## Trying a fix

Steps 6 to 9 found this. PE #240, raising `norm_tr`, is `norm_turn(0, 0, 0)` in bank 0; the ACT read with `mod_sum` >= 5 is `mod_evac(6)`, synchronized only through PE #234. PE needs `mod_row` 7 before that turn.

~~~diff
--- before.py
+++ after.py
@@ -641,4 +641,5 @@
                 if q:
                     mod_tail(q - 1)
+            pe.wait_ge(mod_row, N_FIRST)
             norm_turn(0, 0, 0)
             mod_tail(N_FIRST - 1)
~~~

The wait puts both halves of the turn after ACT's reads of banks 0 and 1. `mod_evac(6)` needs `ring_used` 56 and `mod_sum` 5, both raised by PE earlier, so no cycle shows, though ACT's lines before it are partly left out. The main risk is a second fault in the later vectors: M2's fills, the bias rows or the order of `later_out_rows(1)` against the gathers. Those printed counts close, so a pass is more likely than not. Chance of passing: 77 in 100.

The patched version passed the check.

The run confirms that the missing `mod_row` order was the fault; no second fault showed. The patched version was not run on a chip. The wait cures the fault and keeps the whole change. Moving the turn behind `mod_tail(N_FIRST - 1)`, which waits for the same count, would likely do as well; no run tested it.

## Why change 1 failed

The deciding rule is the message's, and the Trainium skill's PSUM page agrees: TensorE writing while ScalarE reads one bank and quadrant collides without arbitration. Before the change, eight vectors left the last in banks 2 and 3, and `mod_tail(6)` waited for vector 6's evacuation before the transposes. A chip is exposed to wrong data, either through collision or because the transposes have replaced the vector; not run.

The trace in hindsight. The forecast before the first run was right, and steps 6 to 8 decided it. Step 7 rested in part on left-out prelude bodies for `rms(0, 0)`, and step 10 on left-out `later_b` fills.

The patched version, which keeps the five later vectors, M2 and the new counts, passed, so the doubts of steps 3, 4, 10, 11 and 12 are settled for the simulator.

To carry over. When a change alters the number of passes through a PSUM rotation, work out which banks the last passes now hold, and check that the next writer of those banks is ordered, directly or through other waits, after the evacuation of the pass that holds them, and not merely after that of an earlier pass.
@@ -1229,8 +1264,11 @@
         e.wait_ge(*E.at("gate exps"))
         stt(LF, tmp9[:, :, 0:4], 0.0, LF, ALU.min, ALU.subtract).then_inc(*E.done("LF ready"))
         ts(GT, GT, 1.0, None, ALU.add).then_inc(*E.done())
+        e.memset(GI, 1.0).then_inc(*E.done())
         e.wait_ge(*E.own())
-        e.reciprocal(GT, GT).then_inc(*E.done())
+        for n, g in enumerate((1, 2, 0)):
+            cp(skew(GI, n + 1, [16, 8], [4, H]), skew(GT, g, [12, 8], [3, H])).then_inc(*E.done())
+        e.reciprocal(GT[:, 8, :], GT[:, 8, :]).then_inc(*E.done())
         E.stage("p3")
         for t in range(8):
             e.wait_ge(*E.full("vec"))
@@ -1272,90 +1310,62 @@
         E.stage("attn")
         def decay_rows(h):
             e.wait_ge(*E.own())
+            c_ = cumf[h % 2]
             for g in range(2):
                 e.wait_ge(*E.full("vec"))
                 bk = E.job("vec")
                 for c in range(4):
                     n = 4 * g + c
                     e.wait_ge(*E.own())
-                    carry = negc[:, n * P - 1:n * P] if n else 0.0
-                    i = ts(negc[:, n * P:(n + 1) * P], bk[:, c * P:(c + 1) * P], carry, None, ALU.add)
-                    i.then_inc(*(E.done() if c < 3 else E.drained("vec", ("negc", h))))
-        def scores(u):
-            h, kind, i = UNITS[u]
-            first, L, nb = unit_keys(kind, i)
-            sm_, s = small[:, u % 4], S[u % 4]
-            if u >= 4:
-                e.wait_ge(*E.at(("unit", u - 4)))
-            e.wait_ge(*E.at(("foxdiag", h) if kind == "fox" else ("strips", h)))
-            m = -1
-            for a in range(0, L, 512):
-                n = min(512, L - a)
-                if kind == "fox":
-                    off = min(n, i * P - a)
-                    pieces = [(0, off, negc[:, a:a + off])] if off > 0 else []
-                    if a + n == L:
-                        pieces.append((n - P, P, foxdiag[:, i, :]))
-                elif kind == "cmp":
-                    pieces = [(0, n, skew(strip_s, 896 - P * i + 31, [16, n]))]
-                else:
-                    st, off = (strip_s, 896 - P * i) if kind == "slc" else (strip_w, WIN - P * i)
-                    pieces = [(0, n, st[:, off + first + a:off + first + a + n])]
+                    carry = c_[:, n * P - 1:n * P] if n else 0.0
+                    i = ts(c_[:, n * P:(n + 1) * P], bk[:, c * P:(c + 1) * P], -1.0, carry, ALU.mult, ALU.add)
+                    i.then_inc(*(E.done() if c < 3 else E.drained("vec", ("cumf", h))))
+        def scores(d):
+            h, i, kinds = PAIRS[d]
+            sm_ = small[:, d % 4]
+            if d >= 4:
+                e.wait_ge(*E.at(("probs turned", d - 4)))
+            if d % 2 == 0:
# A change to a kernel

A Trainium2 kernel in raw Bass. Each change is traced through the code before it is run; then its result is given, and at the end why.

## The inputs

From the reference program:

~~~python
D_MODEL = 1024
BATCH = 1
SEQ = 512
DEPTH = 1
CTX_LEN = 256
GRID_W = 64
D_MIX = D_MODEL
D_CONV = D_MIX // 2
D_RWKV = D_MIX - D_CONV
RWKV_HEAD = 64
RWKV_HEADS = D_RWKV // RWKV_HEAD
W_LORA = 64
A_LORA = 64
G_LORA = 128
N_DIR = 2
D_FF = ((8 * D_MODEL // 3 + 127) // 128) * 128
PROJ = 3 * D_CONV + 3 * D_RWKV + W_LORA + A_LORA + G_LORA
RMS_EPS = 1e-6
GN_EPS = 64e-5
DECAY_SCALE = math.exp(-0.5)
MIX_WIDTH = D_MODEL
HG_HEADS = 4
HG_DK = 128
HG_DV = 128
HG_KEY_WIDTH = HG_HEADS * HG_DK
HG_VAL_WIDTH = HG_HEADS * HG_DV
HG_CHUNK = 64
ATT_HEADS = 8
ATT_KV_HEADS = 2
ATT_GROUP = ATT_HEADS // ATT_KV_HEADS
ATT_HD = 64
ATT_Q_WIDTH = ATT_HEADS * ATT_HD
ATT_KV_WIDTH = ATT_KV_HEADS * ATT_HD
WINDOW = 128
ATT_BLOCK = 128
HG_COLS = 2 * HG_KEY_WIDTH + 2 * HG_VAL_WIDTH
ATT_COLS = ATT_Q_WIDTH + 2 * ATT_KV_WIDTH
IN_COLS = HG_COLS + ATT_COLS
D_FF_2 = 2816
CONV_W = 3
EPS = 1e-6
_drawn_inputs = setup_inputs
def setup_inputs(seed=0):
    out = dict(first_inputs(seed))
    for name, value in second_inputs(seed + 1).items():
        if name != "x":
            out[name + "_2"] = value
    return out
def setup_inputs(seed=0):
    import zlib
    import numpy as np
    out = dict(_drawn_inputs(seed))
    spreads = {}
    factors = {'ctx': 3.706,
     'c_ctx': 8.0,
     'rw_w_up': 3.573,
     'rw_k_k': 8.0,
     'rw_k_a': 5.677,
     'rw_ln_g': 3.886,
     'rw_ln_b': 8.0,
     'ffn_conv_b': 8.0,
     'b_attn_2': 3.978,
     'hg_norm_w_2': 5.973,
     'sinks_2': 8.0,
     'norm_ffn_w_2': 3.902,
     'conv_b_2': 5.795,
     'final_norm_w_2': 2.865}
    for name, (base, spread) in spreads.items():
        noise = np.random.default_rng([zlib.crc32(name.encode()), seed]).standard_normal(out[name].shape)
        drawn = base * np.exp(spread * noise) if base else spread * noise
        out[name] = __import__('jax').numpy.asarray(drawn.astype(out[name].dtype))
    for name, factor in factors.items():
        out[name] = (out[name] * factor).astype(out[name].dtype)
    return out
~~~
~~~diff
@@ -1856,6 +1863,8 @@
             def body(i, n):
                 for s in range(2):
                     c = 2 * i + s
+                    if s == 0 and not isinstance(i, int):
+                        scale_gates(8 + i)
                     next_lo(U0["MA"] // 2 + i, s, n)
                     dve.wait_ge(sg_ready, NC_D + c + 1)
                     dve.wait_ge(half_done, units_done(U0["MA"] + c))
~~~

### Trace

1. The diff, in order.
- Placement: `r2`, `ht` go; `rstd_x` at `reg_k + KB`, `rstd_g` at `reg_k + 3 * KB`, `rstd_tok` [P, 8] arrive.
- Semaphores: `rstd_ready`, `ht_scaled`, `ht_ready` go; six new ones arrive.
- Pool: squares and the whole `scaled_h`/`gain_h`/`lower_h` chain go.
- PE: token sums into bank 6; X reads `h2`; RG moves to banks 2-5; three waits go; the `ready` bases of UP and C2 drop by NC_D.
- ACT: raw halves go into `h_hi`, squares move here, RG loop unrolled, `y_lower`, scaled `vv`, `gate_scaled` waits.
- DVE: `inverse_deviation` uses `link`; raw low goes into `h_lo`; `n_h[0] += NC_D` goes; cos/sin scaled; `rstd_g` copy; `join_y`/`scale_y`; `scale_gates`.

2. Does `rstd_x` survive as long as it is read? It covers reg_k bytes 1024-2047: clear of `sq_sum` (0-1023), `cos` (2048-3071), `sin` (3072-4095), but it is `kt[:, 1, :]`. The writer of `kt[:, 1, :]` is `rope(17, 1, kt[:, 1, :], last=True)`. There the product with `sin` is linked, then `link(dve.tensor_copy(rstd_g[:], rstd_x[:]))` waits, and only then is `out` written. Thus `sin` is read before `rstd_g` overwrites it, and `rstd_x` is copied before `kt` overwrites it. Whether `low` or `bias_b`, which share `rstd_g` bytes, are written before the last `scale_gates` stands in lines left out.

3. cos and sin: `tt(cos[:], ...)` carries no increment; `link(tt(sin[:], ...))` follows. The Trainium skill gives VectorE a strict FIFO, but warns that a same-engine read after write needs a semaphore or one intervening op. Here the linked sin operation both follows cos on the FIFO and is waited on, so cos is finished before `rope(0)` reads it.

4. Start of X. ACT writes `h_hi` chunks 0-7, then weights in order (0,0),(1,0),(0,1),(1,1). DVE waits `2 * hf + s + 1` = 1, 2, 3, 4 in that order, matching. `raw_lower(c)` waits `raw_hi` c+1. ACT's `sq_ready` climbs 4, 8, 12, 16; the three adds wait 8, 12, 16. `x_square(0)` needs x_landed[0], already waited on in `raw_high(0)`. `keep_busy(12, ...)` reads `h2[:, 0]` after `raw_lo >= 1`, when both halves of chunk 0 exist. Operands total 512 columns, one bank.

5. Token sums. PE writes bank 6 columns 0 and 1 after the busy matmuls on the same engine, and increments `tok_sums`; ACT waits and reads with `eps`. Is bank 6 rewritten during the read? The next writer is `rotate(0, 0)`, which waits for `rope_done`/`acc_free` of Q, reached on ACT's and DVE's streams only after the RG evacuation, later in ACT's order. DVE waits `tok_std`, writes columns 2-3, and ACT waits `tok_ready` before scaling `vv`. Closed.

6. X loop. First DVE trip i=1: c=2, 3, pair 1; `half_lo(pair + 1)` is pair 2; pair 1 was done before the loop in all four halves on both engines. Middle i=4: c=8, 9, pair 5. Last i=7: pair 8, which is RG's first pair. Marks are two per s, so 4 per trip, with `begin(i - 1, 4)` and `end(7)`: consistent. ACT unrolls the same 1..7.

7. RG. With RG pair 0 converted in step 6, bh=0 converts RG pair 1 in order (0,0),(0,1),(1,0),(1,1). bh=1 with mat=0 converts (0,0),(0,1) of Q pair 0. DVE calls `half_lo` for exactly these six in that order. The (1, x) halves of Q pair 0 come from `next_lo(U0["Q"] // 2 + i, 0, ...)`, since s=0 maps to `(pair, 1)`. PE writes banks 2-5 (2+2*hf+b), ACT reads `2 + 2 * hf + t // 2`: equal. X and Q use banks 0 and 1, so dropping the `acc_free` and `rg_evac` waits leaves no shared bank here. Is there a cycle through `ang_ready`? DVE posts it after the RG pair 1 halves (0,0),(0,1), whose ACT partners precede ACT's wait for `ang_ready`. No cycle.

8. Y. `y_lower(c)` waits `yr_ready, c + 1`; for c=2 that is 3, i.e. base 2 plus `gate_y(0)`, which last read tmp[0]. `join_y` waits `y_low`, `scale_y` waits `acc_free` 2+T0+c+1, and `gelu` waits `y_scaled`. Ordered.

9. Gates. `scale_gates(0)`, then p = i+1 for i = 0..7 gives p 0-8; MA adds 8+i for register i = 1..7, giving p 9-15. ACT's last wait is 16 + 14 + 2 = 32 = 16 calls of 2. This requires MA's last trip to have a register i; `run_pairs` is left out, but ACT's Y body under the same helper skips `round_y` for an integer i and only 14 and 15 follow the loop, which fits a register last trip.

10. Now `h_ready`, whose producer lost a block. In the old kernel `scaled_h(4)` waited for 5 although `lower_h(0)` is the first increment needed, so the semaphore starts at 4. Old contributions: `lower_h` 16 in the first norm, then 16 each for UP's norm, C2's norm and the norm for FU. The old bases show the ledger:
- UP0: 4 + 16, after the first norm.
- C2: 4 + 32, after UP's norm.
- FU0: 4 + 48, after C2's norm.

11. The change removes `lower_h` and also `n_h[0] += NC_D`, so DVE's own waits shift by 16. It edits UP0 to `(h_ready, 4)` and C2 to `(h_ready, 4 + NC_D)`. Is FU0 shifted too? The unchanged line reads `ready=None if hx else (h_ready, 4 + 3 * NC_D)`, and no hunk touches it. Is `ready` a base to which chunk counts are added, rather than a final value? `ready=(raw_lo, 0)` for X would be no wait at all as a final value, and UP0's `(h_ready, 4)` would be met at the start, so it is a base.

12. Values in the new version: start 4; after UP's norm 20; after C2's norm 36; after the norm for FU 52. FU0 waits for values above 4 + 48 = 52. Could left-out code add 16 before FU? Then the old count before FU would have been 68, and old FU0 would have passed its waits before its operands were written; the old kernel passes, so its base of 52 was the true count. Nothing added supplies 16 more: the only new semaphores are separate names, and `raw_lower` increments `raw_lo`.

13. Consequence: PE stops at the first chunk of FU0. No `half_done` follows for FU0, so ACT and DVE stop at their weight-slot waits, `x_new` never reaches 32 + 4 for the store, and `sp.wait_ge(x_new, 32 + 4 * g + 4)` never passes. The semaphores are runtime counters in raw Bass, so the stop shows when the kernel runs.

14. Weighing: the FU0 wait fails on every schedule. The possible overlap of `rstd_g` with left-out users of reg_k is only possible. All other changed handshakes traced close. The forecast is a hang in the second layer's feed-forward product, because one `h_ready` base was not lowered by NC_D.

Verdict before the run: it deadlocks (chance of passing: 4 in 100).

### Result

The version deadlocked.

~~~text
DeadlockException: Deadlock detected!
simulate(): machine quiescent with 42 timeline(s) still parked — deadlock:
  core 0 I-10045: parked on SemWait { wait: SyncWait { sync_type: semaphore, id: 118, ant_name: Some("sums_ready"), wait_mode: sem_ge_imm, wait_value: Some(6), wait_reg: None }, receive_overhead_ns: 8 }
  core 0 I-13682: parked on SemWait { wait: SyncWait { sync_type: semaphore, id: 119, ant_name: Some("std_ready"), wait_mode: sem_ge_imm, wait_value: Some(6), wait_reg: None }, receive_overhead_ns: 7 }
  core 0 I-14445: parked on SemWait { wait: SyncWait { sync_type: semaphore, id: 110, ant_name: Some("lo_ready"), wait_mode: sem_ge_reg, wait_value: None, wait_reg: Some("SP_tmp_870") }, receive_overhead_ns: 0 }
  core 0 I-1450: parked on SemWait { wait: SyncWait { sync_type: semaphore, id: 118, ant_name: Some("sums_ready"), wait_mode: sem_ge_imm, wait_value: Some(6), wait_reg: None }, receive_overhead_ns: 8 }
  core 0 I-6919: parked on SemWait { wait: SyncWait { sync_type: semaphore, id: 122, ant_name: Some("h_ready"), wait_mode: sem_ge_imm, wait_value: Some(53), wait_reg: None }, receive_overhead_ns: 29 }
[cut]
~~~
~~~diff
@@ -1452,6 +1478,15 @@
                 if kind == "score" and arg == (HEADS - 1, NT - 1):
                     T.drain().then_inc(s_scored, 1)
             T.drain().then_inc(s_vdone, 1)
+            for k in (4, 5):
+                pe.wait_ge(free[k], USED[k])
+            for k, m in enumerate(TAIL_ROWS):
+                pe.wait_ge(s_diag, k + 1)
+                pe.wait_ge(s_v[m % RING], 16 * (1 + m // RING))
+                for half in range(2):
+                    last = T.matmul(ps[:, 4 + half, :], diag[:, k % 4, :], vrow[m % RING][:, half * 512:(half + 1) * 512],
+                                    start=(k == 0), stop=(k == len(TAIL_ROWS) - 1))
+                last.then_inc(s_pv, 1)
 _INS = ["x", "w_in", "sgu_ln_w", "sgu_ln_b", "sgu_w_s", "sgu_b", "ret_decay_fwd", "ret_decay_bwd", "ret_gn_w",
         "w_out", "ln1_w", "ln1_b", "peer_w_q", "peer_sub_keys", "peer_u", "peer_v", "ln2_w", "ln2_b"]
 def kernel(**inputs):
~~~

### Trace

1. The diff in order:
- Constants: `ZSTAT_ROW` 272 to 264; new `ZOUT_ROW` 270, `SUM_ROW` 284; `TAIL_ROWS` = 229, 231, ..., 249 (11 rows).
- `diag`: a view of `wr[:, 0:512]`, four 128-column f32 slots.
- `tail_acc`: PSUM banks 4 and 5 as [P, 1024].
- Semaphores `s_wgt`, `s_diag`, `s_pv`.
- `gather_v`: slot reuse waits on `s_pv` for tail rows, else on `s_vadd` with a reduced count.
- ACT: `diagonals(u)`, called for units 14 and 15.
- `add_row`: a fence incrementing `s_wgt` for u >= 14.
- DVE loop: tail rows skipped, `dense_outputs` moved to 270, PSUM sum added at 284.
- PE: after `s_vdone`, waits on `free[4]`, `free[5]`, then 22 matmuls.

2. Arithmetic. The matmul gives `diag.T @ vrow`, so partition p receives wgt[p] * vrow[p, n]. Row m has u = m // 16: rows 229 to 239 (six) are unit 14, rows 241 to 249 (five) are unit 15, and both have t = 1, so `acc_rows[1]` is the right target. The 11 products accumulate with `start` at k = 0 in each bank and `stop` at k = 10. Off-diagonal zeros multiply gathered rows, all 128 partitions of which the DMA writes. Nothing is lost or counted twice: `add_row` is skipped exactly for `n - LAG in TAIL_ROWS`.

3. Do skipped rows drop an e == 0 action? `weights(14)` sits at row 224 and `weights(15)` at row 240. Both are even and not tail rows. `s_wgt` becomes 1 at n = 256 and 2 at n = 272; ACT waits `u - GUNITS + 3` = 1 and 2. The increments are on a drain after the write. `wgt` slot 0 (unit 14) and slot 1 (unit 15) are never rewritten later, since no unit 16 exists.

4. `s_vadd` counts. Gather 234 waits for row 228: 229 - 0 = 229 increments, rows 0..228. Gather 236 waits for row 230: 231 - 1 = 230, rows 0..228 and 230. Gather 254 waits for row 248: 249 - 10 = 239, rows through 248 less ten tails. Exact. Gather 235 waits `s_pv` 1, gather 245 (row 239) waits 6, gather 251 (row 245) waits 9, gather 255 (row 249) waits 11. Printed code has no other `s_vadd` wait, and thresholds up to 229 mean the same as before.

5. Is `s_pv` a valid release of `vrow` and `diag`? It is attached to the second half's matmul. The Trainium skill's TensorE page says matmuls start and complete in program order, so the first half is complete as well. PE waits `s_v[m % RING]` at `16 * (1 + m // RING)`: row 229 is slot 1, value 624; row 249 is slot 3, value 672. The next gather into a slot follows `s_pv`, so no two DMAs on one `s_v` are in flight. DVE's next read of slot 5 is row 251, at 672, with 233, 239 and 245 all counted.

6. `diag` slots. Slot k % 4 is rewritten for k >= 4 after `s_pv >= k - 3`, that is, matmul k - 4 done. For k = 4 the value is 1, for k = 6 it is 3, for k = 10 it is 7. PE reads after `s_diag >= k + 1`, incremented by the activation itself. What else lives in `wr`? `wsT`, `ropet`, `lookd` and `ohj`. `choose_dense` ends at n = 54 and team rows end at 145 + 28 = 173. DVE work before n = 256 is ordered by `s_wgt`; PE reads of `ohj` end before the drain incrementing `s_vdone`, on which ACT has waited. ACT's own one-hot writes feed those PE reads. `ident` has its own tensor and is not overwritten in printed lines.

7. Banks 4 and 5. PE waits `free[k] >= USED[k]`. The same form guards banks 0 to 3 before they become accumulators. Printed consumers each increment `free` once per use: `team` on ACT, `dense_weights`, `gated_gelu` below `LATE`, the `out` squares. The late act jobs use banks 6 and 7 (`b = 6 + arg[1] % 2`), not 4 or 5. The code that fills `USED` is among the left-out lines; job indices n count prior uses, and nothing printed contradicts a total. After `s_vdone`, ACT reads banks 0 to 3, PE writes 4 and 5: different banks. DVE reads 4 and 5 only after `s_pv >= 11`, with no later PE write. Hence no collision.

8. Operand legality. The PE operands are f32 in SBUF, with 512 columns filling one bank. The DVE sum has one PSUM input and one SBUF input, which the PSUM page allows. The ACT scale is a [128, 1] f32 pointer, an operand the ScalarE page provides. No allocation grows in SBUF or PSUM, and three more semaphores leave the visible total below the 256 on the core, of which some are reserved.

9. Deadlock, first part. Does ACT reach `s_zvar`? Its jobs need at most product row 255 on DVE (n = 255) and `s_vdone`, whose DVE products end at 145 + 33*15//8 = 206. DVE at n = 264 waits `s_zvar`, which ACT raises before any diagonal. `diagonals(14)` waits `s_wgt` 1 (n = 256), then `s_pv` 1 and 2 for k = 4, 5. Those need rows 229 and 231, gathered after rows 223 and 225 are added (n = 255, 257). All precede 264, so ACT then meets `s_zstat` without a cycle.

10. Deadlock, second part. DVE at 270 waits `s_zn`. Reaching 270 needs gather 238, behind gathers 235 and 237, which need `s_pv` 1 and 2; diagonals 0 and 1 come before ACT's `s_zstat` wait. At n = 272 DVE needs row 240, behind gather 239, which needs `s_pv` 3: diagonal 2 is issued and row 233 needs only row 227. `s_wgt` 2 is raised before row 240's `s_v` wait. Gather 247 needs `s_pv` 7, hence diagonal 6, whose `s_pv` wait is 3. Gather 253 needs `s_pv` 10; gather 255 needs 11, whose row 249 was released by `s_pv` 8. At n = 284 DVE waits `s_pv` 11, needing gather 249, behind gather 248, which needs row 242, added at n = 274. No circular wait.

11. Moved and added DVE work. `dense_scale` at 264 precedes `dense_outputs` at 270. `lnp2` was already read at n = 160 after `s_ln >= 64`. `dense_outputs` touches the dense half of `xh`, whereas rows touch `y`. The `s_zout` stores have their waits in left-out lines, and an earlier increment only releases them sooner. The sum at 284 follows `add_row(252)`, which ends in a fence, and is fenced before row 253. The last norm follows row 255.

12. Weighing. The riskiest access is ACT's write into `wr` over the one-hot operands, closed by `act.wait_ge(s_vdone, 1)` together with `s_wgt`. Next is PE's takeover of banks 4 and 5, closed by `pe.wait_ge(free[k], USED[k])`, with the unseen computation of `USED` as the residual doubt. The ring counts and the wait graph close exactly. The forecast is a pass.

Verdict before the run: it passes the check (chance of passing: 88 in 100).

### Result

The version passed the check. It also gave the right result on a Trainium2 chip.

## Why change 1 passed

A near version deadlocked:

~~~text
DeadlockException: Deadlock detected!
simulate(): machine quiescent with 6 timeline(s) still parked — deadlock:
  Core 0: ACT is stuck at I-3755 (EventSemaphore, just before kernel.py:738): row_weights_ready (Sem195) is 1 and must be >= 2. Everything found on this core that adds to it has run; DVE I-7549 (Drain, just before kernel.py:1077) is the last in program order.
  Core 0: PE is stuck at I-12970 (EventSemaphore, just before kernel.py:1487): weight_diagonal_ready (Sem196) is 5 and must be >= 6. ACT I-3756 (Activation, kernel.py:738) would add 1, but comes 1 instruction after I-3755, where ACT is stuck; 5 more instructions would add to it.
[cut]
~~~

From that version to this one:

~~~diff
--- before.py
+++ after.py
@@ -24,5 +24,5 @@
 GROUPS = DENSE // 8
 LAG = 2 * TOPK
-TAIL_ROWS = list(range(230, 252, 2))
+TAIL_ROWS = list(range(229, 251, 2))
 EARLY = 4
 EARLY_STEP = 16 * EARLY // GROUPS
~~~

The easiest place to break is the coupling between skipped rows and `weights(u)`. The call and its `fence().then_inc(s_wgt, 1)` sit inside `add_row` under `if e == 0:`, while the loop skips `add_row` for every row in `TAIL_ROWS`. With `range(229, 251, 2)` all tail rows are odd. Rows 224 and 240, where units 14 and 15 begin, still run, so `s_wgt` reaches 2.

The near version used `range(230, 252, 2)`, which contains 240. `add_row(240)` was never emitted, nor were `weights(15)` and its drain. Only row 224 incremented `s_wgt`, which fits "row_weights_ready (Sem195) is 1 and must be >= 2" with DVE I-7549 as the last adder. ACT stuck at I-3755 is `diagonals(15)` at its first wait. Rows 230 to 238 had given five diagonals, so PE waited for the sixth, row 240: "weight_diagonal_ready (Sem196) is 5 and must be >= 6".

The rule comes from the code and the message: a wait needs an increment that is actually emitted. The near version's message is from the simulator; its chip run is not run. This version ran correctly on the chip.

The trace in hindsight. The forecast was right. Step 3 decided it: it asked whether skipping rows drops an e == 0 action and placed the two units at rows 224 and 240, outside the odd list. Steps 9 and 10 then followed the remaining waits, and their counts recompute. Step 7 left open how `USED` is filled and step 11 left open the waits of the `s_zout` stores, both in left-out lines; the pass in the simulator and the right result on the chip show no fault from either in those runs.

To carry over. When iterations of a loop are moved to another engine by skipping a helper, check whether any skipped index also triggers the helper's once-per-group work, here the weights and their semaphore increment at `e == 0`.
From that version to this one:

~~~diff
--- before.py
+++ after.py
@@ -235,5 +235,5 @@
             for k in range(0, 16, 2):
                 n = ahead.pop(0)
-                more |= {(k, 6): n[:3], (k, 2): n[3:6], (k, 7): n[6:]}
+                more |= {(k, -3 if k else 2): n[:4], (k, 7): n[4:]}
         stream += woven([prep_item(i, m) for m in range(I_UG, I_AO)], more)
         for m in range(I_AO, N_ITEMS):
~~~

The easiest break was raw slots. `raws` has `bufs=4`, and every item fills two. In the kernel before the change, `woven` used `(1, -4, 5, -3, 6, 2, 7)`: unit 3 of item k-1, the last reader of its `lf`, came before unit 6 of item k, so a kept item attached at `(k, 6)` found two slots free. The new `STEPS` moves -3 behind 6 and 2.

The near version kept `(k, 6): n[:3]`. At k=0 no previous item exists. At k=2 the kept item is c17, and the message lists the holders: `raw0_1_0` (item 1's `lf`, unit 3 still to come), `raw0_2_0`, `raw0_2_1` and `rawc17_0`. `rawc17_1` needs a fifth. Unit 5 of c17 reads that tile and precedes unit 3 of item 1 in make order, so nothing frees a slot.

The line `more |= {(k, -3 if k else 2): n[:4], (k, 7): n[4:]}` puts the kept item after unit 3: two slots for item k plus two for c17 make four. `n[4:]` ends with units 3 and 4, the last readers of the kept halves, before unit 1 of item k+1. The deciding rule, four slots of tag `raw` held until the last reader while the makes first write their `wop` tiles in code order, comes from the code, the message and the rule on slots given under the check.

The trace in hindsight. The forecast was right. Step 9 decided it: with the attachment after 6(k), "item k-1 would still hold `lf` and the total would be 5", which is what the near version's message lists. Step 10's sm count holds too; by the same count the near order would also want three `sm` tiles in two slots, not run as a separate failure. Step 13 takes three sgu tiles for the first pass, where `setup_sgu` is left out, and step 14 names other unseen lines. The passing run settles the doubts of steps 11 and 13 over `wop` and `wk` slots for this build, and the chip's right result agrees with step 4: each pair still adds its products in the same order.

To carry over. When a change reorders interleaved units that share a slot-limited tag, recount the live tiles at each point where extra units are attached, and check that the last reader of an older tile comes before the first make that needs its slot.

=== HOW TO COMPLETE THIS TASK ===
From the listing above, the lines starting with the one that has "9. Deadlock, first" and running through the one that has "10. Deadlock, second" should be copied exactly, ends included.

=== ANSWER SECTION ===
9. Deadlock, first part. Does ACT reach `s_zvar`? Its jobs need at most product row 255 on DVE (n = 255) and `s_vdone`, whose DVE products end at 145 + 33*15//8 = 206. DVE at n = 264 waits `s_zvar`, which ACT raises before any diagonal. `diagonals(14)` waits `s_wgt` 1 (n = 256), then `s_pv` 1 and 2 for k = 4, 5. Those need rows 229 and 231, gathered after rows 223 and 225 are added (n = 255, 257). All precede 264, so ACT then meets `s_zstat` without a cycle.

10. Deadlock, second part. DVE at 270 waits `s_zn`. Reaching 270 needs gather 238, behind gathers 235 and 237, which need `s_pv` 1 and 2; diagonals 0 and 1 come before ACT's `s_zstat` wait. At n = 272 DVE needs row 240, behind gather 239, which needs `s_pv` 3: diagonal 2 is issued and row 233 needs only row 227. `s_wgt` 2 is raised before row 240's `s_v` wait. Gather 247 needs `s_pv` 7, hence diagonal 6, whose `s_pv` wait is 3. Gather 253 needs `s_pv` 10; gather 255 needs 11, whose row 249 was released by `s_pv` 8. At n = 284 DVE waits `s_pv` 11, needing gather 249, behind gather 248, which needs row 242, added at n = 274. No circular wait.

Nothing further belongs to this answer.